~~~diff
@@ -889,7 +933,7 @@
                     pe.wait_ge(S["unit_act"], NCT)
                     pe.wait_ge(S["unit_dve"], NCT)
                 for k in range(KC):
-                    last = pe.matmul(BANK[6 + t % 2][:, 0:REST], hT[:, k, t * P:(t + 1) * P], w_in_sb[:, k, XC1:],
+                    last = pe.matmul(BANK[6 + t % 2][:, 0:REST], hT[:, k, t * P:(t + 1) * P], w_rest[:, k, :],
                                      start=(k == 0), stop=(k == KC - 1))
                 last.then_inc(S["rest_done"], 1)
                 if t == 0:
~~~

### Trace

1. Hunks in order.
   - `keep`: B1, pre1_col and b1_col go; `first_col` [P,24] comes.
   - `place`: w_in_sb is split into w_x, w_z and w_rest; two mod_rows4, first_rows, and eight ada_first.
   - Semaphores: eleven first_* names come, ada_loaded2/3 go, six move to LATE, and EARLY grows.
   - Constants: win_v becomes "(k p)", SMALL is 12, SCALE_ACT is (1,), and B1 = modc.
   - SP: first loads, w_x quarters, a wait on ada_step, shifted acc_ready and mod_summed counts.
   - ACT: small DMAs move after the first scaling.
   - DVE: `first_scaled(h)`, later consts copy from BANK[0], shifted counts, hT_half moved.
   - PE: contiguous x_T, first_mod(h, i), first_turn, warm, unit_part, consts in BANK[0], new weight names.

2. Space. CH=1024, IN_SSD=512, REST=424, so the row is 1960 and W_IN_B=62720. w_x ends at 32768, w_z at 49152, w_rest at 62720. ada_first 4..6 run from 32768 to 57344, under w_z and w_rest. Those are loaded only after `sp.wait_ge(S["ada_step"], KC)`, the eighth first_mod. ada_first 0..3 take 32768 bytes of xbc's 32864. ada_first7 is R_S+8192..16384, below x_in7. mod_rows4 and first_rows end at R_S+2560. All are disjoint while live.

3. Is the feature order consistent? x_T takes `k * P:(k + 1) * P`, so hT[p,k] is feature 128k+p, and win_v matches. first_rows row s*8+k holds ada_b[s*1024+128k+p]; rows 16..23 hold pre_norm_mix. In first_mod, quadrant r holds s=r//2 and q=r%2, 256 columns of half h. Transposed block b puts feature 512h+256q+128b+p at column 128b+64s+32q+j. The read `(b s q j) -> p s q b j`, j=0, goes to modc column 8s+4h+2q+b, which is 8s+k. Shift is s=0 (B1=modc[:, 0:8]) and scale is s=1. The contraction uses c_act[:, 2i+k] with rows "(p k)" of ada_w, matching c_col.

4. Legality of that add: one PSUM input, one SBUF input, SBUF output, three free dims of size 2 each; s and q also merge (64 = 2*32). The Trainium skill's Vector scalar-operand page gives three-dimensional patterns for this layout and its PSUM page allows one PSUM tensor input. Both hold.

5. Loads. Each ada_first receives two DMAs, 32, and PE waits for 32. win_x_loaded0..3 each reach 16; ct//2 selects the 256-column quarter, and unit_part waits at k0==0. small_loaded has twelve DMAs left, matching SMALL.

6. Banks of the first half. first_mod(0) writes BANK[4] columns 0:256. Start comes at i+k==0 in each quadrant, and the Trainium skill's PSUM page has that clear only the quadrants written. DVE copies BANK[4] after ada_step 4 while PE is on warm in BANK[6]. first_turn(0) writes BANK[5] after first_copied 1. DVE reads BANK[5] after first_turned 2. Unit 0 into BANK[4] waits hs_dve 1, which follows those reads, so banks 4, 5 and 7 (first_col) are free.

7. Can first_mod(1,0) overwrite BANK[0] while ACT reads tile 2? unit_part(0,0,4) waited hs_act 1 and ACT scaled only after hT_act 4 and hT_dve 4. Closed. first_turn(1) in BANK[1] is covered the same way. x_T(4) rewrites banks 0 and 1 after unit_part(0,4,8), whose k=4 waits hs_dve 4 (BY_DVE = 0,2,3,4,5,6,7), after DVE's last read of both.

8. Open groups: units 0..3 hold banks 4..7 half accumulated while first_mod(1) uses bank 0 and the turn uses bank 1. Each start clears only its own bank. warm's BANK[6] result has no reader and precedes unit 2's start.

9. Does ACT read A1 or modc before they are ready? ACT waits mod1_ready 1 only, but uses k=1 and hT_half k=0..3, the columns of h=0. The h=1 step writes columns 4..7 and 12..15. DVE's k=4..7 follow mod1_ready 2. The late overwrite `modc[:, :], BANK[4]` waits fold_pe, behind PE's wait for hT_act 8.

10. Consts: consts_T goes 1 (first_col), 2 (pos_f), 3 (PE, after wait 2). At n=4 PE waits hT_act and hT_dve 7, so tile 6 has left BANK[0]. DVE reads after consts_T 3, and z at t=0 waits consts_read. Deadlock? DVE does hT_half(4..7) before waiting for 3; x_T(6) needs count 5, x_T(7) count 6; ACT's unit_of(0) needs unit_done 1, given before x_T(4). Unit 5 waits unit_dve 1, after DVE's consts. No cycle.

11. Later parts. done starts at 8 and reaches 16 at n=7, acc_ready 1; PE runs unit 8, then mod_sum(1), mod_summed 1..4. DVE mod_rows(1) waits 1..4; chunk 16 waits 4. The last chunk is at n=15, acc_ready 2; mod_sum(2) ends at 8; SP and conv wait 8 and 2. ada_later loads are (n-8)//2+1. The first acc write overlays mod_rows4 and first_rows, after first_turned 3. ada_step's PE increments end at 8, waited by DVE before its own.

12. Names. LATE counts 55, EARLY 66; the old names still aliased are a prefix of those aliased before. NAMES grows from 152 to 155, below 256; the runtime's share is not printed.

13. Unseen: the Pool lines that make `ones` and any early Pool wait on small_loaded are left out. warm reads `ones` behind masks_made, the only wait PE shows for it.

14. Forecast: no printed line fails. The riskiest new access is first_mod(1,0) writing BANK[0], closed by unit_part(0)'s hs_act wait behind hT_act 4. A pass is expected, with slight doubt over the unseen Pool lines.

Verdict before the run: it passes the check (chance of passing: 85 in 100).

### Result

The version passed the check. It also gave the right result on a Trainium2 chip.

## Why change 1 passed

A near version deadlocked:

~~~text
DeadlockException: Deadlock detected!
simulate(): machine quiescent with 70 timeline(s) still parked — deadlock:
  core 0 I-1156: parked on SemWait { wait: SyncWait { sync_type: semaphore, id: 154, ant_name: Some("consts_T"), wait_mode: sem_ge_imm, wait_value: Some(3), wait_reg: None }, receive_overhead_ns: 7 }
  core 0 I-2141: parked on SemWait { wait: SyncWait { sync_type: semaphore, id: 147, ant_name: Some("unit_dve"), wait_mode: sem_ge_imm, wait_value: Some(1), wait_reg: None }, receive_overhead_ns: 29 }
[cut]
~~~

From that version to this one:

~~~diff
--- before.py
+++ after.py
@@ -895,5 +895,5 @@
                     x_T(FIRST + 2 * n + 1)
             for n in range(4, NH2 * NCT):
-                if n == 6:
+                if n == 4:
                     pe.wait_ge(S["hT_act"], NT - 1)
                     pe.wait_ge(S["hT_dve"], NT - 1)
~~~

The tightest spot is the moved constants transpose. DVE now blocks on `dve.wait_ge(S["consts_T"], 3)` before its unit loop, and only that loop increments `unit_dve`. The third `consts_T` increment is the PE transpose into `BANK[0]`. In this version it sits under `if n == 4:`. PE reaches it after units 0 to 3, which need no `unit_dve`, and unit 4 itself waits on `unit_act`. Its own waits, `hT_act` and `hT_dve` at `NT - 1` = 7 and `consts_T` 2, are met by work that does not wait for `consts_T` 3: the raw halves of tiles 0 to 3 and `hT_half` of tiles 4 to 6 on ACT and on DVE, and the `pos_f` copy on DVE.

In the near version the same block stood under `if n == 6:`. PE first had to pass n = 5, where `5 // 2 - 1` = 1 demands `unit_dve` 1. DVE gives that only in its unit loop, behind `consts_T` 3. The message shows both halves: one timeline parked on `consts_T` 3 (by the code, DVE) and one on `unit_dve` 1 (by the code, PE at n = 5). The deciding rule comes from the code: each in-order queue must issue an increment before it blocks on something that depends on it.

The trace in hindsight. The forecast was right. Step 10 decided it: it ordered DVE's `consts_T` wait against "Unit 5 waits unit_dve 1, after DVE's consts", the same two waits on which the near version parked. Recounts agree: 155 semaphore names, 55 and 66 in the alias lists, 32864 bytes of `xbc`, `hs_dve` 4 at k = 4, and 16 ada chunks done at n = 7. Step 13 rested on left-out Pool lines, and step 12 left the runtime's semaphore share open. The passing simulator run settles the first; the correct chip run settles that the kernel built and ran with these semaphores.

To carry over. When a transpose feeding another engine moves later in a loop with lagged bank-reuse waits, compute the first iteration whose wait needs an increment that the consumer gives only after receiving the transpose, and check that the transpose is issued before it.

» TASK INSTRUCTIONS:
Only one stretch of the entries above is wanted: the lines from the one containing "12. Names. LATE" through the one containing "13. Unseen: the". Please reproduce it exactly.

» EXERCISE ANSWER:
12. Names. LATE counts 55, EARLY 66; the old names still aliased are a prefix of those aliased before. NAMES grows from 152 to 155, below 256; the runtime's share is not printed.

13. Unseen: the Pool lines that make `ones` and any early Pool wait on small_loaded are left out. warm reads `ones` behind masks_made, the only wait PE shows for it.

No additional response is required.